**EXERCISE BRIEF**: Scan the entries below and say how many lines contain "PSUM". Write only the number.

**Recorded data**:
◆ ◆ ◆

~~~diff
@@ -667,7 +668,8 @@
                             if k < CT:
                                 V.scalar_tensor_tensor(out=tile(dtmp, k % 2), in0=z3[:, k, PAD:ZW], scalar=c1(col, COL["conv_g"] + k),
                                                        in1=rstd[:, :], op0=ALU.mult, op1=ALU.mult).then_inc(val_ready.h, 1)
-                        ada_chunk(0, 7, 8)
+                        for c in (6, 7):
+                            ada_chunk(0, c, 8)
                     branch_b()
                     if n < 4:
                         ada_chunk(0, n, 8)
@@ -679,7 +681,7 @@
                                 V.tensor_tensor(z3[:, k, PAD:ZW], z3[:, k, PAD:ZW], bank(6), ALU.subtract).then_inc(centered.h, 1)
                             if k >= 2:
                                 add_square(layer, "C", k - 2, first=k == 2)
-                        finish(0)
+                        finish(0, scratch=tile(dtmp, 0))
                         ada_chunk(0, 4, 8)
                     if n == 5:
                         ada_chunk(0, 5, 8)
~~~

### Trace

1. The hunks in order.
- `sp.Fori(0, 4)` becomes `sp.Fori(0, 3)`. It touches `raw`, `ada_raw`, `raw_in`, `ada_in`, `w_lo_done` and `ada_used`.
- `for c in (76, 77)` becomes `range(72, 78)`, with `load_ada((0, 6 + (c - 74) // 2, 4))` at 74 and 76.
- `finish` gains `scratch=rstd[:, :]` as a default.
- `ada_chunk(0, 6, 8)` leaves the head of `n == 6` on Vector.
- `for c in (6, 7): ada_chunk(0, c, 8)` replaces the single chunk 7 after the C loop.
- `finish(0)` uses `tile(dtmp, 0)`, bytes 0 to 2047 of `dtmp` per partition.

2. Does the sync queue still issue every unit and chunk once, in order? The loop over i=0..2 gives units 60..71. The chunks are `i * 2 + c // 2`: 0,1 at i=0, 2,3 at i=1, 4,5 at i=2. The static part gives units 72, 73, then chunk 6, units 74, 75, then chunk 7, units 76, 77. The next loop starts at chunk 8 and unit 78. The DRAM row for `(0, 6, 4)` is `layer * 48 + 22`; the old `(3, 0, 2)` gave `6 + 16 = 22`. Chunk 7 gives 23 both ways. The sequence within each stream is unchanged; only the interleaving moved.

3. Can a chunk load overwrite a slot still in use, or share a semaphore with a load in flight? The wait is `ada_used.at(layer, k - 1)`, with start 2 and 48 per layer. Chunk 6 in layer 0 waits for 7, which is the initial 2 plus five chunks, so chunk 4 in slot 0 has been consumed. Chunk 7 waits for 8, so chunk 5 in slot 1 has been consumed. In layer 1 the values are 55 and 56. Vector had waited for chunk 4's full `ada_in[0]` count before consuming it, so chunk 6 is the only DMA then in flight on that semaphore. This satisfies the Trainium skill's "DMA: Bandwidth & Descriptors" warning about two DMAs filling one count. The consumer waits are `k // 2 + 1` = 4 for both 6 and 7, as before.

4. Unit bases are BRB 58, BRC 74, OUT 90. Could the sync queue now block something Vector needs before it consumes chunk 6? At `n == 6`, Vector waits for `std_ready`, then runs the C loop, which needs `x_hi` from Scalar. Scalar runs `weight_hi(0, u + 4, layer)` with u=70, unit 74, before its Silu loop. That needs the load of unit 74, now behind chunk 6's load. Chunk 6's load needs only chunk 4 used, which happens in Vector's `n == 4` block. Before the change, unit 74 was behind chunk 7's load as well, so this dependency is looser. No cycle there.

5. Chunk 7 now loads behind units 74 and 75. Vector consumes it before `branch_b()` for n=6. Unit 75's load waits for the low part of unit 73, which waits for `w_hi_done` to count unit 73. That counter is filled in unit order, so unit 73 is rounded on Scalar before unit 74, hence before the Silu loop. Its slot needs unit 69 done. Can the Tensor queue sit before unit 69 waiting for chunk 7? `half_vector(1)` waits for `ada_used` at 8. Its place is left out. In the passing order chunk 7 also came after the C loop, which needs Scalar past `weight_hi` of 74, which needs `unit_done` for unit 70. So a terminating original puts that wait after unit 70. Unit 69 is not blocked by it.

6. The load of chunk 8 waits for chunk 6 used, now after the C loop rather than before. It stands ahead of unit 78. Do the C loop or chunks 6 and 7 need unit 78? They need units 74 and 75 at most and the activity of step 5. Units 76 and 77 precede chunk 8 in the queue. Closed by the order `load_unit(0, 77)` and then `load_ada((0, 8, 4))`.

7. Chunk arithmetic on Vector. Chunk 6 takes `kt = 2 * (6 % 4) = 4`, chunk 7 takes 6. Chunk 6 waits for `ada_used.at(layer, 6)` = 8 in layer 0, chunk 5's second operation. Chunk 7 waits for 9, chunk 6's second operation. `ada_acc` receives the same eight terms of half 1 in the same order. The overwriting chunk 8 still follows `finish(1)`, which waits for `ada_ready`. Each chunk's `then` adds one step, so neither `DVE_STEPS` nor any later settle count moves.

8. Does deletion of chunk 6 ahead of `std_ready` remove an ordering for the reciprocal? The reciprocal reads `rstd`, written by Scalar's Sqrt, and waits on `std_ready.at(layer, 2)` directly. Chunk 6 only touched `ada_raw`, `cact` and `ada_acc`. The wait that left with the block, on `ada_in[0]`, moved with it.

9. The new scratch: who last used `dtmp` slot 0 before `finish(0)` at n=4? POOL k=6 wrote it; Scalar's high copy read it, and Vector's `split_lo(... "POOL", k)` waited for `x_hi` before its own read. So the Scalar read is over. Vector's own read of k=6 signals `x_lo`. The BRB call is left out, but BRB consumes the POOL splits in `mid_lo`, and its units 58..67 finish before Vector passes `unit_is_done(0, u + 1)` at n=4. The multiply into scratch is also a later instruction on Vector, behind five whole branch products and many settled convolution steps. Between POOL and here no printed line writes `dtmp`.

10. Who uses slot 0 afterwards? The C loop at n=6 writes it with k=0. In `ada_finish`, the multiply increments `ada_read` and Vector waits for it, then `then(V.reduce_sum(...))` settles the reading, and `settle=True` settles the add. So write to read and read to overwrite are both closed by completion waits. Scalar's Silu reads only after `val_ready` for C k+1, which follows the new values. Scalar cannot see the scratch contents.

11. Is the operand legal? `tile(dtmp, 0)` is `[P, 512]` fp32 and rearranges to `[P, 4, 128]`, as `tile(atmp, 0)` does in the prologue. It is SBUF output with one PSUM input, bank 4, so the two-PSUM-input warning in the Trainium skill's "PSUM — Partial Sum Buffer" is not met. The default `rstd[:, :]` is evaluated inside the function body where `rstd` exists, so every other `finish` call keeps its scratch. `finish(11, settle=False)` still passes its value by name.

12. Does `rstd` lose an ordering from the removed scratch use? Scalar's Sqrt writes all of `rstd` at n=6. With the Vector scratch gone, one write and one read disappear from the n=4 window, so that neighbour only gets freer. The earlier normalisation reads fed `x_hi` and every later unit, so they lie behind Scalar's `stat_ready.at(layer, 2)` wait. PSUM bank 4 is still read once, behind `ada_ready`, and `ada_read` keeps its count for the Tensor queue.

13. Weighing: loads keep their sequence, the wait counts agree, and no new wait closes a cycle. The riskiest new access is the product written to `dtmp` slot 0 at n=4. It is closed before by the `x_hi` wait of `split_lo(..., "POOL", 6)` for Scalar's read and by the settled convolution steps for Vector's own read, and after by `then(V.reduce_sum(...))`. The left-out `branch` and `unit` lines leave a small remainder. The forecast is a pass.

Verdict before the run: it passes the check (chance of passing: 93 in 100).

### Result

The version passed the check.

◆ ◆ ◆

**ANSWER BOX**: 2